Stored records
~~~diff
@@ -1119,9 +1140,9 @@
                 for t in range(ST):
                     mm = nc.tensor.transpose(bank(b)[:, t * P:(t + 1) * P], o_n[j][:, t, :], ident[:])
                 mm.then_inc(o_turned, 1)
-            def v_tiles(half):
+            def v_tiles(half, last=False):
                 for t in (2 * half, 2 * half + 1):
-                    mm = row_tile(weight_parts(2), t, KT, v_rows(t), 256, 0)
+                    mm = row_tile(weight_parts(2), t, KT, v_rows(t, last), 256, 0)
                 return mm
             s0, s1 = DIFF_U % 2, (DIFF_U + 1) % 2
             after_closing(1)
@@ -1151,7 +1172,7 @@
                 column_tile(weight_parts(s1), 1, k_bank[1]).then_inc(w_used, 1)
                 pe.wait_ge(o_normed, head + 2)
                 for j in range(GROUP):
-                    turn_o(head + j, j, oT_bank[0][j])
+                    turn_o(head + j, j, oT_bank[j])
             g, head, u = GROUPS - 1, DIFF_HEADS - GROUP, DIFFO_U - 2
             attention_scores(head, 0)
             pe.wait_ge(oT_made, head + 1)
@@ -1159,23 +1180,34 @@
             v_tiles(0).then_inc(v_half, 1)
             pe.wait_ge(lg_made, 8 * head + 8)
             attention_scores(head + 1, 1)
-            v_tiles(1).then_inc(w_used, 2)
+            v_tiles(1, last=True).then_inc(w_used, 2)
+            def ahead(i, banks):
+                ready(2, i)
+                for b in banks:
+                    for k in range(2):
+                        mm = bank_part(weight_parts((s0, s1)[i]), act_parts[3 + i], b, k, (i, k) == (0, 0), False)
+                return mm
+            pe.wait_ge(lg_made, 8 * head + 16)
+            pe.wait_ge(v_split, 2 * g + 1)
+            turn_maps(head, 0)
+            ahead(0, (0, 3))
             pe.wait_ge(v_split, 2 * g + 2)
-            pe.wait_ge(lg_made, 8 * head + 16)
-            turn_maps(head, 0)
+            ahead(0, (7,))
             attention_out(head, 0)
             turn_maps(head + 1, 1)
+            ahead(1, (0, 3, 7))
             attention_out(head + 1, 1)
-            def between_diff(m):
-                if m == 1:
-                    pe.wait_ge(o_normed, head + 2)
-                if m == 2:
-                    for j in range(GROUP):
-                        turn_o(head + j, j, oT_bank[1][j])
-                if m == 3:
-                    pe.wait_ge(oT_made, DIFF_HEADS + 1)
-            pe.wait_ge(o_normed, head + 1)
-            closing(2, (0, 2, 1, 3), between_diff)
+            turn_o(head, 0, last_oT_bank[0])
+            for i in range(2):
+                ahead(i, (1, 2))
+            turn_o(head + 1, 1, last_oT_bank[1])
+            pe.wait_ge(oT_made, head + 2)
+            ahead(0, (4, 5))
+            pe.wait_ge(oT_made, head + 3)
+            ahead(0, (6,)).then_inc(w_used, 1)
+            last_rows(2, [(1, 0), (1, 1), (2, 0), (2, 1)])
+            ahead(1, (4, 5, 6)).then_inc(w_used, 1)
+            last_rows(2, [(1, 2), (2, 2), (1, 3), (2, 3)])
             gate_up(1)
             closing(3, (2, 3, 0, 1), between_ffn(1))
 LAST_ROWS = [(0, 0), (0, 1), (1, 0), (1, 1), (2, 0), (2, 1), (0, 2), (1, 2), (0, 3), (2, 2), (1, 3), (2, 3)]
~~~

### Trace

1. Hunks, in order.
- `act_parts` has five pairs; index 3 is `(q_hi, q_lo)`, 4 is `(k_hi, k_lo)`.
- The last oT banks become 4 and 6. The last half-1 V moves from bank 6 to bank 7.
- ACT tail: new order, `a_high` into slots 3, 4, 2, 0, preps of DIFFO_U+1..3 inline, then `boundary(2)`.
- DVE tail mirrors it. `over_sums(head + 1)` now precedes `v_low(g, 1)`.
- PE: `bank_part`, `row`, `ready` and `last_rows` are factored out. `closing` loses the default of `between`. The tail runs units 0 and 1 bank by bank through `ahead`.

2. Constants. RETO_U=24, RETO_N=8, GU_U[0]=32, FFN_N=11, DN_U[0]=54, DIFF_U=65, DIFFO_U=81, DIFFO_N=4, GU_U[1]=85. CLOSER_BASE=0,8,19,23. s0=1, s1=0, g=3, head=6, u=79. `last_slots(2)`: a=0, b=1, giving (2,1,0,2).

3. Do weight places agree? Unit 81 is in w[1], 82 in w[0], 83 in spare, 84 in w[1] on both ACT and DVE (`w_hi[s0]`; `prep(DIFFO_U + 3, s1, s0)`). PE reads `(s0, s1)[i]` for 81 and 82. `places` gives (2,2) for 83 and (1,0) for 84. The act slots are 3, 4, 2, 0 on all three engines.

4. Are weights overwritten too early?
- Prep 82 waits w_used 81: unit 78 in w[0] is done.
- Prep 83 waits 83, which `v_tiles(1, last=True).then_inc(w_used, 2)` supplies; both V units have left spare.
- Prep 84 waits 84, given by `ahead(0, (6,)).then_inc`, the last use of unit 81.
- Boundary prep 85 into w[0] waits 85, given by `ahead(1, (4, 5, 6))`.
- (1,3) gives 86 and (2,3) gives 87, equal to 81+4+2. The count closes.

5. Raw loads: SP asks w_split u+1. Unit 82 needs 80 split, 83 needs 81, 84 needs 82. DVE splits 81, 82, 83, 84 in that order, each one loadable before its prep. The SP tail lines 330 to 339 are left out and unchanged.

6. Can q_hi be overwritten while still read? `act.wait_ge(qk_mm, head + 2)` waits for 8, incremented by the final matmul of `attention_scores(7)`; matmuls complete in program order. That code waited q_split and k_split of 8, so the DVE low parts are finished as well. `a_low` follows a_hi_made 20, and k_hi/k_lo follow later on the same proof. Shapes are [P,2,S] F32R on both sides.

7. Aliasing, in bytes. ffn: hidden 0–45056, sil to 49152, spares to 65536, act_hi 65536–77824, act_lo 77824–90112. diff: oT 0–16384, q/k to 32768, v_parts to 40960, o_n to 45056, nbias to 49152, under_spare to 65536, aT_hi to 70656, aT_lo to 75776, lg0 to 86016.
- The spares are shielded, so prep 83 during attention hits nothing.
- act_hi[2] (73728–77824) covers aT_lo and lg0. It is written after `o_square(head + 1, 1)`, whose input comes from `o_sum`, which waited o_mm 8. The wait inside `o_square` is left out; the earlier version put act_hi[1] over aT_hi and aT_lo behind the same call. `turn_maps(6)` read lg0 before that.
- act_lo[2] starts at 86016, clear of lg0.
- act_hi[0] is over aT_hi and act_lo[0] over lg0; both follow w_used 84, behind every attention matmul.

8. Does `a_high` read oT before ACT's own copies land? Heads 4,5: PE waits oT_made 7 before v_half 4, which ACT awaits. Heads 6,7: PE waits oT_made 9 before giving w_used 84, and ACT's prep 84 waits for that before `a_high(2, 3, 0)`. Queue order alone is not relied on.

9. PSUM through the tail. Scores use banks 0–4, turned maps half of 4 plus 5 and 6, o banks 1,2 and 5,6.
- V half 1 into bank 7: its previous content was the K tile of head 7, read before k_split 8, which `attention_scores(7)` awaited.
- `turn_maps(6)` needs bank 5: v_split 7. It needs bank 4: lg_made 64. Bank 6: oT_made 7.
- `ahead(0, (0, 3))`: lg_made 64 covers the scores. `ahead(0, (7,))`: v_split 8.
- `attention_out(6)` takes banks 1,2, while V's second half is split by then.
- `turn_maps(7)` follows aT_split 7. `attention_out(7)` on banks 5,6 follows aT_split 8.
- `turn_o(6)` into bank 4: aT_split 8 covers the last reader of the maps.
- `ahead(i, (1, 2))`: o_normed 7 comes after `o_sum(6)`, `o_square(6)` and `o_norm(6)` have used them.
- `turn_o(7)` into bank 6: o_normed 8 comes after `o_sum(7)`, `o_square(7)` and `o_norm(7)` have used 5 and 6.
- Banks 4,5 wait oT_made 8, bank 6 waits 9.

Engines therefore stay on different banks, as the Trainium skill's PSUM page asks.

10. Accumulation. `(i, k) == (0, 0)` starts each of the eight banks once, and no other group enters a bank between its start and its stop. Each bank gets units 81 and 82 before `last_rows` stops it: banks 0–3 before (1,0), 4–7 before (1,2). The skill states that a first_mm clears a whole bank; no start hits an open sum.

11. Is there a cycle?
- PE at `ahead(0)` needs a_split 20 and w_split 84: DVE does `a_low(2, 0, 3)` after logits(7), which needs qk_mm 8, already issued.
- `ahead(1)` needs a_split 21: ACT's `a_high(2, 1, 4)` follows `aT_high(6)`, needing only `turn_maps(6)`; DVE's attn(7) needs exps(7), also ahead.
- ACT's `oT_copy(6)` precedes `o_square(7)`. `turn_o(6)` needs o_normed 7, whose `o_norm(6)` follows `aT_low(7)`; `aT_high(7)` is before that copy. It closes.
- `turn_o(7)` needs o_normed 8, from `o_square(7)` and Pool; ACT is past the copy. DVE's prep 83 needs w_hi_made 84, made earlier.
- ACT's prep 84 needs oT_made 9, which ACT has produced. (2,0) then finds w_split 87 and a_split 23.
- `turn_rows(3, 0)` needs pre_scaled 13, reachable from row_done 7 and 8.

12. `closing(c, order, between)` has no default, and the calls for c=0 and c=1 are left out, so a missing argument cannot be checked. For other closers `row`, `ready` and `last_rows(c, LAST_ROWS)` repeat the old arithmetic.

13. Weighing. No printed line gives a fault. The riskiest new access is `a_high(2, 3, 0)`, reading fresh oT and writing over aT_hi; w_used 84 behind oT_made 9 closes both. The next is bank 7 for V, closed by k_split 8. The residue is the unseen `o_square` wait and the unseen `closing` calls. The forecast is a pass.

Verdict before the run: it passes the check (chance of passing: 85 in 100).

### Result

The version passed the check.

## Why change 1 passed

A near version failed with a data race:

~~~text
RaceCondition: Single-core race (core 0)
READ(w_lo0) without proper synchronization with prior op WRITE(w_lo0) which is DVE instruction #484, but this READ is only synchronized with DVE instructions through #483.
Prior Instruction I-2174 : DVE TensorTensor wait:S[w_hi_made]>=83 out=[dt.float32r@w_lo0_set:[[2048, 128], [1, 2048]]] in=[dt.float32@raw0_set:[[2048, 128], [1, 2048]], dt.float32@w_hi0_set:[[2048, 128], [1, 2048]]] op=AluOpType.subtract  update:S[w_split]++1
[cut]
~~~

Task description
Copy, exactly and only, the lines above that begin with the one containing "- Prep 82 waits" and finish with the one containing "6. Can q_hi".

Result for this task
- Prep 82 waits w_used 81: unit 78 in w[0] is done.
- Prep 83 waits 83, which `v_tiles(1, last=True).then_inc(w_used, 2)` supplies; both V units have left spare.
- Prep 84 waits 84, given by `ahead(0, (6,)).then_inc`, the last use of unit 81.
- Boundary prep 85 into w[0] waits 85, given by `ahead(1, (4, 5, 6))`.
- (1,3) gives 86 and (2,3) gives 87, equal to 81+4+2. The count closes.

5. Raw loads: SP asks w_split u+1. Unit 82 needs 80 split, 83 needs 81, 84 needs 82. DVE splits 81, 82, 83, 84 in that order, each one loadable before its prep. The SP tail lines 330 to 339 are left out and unchanged.

6. Can q_hi be overwritten while still read? `act.wait_ge(qk_mm, head + 2)` waits for 8, incremented by the final matmul of `attention_scores(7)`; matmuls complete in program order. That code waited q_split and k_split of 8, so the DVE low parts are finished as well. `a_low` follows a_hi_made 20, and k_hi/k_lo follow later on the same proof. Shapes are [P,2,S] F32R on both sides.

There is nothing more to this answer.